◆ **What the task asks**:
Find the word "gmlpb" in the data, then copy each line where it is found.

[Stored items]

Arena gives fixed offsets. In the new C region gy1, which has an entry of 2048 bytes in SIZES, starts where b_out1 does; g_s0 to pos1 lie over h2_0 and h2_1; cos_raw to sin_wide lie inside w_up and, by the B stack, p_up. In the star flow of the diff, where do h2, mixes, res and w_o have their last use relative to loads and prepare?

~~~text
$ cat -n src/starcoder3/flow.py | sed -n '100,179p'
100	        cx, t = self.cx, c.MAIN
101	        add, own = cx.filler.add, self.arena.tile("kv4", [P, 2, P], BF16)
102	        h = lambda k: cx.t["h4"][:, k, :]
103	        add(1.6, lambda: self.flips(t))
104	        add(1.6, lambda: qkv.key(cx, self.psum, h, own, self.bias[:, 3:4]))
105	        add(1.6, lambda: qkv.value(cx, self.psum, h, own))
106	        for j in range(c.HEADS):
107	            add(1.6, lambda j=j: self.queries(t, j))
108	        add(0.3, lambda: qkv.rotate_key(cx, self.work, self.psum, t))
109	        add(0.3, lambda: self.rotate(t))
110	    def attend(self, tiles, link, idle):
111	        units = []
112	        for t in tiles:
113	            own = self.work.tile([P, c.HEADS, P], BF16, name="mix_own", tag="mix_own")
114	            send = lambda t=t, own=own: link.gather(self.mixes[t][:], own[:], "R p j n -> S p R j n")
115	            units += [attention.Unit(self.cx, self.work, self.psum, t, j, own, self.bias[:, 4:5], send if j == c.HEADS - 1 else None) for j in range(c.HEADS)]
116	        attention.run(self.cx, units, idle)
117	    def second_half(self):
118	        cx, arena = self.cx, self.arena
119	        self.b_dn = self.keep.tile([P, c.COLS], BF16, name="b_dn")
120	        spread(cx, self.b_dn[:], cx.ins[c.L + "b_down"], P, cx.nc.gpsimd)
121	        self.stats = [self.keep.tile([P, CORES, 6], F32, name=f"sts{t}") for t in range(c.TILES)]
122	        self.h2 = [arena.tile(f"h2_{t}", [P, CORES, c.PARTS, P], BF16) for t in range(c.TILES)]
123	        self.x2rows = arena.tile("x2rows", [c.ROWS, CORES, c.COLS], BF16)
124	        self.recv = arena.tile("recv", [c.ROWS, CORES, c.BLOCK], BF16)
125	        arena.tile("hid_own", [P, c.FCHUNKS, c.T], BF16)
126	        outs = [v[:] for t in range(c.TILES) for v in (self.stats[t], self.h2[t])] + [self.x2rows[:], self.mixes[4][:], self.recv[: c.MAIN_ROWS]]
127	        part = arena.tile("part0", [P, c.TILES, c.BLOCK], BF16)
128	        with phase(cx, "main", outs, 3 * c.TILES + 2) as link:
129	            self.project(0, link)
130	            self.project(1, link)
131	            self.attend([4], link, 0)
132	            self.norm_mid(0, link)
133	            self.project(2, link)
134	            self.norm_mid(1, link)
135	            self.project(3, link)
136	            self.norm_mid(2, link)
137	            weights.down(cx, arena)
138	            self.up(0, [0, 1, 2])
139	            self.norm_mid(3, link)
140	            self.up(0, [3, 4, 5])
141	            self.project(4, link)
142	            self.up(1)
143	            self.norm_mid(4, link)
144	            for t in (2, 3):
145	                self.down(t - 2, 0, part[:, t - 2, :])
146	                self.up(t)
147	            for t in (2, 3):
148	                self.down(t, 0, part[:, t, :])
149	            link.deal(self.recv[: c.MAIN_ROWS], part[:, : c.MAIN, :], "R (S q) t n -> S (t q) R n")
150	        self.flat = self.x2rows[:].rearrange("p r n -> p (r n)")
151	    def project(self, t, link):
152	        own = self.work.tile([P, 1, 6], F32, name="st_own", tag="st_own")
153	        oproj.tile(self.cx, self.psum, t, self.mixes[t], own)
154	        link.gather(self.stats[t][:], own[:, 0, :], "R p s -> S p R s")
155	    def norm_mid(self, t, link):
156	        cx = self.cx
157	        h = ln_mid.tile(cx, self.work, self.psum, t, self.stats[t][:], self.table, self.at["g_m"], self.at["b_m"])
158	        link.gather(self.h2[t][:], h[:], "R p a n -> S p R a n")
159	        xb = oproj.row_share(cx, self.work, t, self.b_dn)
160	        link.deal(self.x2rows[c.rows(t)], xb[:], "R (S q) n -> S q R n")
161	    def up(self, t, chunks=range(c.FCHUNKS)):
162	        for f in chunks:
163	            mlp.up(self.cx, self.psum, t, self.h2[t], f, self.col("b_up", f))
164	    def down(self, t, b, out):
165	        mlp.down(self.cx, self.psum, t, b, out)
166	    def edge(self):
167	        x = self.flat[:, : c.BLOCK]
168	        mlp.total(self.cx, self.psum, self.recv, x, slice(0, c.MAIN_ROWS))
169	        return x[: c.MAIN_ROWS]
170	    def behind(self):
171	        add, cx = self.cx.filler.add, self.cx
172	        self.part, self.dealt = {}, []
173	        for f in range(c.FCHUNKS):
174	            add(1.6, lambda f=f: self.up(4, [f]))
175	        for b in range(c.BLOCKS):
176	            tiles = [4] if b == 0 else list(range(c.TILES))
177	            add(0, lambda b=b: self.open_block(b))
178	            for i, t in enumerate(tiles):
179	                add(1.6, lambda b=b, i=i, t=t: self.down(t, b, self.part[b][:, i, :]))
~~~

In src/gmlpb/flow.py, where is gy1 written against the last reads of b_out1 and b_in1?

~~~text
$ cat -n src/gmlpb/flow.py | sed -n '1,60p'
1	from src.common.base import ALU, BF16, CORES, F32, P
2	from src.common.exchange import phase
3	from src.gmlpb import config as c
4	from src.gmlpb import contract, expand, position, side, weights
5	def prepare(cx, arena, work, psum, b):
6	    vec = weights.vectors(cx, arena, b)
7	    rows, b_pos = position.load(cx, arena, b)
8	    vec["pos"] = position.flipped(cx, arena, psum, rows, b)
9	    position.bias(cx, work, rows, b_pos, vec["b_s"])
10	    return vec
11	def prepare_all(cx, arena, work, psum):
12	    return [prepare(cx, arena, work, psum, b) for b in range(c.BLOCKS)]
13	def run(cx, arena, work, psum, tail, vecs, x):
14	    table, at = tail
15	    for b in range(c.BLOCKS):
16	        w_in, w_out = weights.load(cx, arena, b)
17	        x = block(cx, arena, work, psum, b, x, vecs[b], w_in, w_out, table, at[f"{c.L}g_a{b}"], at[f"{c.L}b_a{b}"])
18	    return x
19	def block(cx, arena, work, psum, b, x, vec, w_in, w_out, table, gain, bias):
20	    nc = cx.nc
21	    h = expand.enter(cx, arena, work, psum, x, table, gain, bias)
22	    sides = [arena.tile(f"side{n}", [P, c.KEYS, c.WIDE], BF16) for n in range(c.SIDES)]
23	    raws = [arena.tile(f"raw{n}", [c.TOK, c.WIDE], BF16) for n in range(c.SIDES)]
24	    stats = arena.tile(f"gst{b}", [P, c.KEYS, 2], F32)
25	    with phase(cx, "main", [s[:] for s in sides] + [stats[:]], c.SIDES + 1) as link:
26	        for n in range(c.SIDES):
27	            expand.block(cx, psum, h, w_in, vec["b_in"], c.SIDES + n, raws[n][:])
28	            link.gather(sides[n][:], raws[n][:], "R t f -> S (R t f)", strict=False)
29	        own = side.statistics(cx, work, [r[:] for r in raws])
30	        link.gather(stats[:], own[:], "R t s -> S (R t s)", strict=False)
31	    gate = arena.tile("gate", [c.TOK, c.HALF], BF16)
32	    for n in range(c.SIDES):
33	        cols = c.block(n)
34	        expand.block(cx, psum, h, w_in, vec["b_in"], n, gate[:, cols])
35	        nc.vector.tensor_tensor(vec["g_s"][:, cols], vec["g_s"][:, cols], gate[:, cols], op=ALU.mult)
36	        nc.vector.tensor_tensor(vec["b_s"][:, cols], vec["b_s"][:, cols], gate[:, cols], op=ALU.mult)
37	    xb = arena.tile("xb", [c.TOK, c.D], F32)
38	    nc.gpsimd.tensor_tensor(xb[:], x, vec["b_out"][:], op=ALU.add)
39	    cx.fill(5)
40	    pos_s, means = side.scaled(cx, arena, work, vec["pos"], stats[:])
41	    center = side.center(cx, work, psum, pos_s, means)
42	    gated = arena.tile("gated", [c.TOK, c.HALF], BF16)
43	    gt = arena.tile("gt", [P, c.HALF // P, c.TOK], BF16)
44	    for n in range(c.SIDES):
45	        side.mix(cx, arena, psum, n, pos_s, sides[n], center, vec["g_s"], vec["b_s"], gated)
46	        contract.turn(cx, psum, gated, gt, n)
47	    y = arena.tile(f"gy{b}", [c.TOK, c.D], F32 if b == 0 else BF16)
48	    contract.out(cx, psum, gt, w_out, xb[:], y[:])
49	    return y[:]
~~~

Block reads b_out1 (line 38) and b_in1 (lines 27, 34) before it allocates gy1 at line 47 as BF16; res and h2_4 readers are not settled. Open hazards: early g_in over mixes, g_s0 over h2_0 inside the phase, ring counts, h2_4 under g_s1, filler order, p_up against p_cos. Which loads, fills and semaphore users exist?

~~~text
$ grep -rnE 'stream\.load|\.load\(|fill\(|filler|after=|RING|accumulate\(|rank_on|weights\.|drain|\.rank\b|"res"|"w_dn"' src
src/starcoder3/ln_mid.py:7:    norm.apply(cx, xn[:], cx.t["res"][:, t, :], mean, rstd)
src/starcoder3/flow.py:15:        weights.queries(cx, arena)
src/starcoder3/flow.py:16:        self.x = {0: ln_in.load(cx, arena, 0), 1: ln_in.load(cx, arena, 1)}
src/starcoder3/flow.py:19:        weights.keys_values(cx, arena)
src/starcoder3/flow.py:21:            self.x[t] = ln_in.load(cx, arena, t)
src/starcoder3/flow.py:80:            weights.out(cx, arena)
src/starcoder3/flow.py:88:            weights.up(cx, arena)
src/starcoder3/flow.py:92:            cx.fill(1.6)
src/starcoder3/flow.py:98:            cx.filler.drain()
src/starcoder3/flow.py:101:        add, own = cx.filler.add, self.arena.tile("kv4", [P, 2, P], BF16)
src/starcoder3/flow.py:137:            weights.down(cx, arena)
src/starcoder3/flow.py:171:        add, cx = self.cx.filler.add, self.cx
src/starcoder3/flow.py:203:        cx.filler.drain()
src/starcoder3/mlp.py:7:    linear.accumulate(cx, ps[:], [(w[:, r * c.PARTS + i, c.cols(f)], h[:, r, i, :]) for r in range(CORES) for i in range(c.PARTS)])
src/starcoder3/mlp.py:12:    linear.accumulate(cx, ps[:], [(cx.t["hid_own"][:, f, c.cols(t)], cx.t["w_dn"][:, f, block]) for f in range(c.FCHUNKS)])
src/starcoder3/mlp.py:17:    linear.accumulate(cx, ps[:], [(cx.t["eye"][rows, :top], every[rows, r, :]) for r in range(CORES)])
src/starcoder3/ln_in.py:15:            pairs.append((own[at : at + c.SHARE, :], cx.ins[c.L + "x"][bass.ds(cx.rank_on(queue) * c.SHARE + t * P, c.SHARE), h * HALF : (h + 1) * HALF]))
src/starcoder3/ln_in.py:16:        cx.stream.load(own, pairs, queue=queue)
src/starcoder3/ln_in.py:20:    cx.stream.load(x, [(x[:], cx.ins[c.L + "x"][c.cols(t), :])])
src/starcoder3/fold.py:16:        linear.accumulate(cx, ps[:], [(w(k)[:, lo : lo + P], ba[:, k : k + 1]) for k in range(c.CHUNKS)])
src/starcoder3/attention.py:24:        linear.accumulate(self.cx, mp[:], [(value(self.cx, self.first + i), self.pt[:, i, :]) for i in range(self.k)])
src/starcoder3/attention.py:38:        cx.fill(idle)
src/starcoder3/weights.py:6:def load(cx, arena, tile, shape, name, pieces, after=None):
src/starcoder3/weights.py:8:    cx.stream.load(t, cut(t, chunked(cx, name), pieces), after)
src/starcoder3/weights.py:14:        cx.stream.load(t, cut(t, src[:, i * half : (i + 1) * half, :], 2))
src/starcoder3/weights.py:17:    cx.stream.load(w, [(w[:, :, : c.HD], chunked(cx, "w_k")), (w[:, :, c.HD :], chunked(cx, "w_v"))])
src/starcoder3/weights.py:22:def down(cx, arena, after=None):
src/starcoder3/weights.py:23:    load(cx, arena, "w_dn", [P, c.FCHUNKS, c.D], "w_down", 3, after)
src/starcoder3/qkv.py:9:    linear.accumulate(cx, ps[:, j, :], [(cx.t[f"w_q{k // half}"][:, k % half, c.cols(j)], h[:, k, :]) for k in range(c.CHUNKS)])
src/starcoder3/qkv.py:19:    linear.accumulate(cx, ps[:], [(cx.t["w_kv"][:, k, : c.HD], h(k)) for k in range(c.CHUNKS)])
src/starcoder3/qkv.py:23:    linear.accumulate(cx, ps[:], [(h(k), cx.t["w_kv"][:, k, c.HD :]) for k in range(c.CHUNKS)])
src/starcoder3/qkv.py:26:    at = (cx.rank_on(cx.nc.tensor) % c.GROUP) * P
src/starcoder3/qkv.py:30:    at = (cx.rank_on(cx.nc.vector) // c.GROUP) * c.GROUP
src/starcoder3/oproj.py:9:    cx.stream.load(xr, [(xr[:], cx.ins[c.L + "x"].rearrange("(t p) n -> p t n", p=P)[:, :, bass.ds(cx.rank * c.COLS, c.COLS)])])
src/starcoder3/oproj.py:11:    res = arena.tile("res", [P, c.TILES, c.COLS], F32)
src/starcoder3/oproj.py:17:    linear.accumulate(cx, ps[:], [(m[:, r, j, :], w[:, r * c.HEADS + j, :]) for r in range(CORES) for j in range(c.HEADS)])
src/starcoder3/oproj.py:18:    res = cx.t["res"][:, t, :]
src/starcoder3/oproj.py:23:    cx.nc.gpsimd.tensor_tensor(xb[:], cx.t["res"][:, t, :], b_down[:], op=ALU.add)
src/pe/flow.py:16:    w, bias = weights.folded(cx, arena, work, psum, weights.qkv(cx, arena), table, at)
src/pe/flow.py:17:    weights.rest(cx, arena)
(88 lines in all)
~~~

◆ **Expected answer**:
In src/gmlpb/flow.py, where is gy1 written against the last reads of b_out1 and b_in1?
$ cat -n src/gmlpb/flow.py | sed -n '1,60p'
3	from src.gmlpb import config as c
4	from src.gmlpb import contract, expand, position, side, weights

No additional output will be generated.